++++ Data to examine ++++

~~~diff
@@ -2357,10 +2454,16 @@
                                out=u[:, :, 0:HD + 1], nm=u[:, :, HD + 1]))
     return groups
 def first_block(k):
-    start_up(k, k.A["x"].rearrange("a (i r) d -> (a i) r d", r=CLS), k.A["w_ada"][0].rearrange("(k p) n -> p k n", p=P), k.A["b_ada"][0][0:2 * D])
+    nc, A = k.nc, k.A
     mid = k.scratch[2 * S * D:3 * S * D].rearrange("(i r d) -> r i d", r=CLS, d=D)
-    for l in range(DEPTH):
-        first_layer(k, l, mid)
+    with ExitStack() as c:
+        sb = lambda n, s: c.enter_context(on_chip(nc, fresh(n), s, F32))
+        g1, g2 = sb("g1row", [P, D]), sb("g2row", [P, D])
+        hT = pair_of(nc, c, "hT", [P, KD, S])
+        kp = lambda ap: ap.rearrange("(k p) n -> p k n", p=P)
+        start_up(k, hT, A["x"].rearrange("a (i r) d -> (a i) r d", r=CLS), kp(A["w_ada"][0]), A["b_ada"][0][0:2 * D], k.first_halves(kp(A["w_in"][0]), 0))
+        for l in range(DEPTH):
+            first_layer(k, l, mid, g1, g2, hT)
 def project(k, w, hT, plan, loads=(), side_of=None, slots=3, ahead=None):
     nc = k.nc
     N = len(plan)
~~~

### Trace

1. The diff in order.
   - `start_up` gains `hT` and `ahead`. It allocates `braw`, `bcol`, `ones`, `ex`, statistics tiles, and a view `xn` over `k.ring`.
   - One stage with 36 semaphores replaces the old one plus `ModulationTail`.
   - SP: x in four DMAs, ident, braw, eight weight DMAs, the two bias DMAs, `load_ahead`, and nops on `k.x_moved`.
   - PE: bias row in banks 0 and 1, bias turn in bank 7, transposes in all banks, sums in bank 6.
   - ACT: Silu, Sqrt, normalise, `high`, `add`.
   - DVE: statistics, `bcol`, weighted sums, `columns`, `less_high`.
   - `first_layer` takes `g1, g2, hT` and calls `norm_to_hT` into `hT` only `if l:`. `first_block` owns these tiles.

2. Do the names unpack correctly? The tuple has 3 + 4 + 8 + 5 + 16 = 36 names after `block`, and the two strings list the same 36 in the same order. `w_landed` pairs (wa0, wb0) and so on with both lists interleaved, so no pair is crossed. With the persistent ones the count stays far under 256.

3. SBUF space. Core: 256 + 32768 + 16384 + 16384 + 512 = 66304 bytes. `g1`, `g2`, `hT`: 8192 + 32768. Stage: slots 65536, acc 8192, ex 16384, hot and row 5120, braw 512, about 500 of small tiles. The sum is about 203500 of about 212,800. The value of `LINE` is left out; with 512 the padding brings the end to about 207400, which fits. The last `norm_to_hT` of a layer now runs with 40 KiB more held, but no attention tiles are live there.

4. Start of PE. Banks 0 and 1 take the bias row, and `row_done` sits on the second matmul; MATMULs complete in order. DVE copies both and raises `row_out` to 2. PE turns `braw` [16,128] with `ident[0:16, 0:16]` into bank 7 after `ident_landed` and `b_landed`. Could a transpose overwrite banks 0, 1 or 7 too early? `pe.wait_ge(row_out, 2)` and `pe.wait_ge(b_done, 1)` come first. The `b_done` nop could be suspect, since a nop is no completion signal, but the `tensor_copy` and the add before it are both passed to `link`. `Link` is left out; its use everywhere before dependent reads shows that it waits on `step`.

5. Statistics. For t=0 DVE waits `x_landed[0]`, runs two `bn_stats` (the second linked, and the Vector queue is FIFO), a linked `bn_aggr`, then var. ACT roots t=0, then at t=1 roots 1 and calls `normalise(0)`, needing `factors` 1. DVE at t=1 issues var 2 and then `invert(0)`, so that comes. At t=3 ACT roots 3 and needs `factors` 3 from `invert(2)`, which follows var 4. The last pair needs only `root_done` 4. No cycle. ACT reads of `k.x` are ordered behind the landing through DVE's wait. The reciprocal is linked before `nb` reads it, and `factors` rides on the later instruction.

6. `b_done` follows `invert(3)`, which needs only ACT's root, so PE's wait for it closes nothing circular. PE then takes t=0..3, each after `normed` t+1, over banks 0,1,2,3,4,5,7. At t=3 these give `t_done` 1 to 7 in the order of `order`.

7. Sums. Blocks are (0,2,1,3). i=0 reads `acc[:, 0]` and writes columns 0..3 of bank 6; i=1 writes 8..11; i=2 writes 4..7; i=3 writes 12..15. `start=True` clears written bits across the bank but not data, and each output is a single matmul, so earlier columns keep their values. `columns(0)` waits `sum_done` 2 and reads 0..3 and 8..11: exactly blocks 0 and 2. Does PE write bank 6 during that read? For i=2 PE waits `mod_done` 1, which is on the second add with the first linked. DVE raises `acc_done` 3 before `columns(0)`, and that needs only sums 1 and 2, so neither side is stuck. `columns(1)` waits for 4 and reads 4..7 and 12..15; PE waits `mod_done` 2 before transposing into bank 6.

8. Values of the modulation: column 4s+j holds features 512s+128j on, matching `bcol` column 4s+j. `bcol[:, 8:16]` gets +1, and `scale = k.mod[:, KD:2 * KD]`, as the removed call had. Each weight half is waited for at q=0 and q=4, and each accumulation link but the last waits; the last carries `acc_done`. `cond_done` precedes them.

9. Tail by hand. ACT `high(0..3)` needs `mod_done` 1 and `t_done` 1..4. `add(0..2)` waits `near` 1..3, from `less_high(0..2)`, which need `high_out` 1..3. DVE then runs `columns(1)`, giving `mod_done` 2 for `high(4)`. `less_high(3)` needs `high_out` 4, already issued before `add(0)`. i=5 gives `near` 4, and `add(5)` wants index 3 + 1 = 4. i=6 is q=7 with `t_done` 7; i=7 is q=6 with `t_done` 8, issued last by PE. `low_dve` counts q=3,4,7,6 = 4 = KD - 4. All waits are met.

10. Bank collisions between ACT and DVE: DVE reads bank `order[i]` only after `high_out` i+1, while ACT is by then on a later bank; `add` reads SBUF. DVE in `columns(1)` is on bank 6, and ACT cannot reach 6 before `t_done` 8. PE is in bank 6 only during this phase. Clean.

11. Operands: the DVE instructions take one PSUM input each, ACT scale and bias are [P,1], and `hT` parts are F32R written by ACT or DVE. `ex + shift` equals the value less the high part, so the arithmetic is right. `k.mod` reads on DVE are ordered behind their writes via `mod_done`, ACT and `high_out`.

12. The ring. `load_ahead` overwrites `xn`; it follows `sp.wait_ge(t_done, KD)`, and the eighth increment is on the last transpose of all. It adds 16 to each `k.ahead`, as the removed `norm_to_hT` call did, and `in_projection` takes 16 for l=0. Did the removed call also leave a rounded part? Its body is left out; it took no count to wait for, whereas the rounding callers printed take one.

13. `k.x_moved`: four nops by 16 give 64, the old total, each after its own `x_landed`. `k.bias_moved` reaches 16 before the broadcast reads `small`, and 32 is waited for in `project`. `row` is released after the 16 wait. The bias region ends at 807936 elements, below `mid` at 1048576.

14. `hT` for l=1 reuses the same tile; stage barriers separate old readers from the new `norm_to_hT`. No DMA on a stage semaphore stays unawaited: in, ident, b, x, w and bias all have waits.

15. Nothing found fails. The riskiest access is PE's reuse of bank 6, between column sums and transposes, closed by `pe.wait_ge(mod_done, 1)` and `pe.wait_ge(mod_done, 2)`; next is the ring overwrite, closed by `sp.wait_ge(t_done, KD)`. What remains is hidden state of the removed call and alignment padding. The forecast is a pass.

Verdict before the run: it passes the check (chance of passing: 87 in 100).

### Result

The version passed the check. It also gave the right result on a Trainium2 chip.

++++
++++ Data to examine ++++

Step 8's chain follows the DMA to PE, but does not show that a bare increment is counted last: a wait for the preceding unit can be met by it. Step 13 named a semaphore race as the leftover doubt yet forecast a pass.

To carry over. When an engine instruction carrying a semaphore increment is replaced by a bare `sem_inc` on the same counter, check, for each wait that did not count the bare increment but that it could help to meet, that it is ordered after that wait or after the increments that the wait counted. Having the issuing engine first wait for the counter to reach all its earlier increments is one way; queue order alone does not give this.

++++

Copy the entries above exactly, but only from the line holding "2. Do the names" through the line holding "3. SBUF space.", both included.

2. Do the names unpack correctly? The tuple has 3 + 4 + 8 + 5 + 16 = 36 names after `block`, and the two strings list the same 36 in the same order. `w_landed` pairs (wa0, wb0) and so on with both lists interleaved, so no pair is crossed. With the persistent ones the count stays far under 256.

3. SBUF space. Core: 256 + 32768 + 16384 + 16384 + 512 = 66304 bytes. `g1`, `g2`, `hT`: 8192 + 32768. Stage: slots 65536, acc 8192, ex 16384, hot and row 5120, braw 512, about 500 of small tiles. The sum is about 203500 of about 212,800. The value of `LINE` is left out; with 512 the padding brings the end to about 207400, which fits. The last `norm_to_hT` of a layer now runs with 40 KiB more held, but no attention tiles are live there.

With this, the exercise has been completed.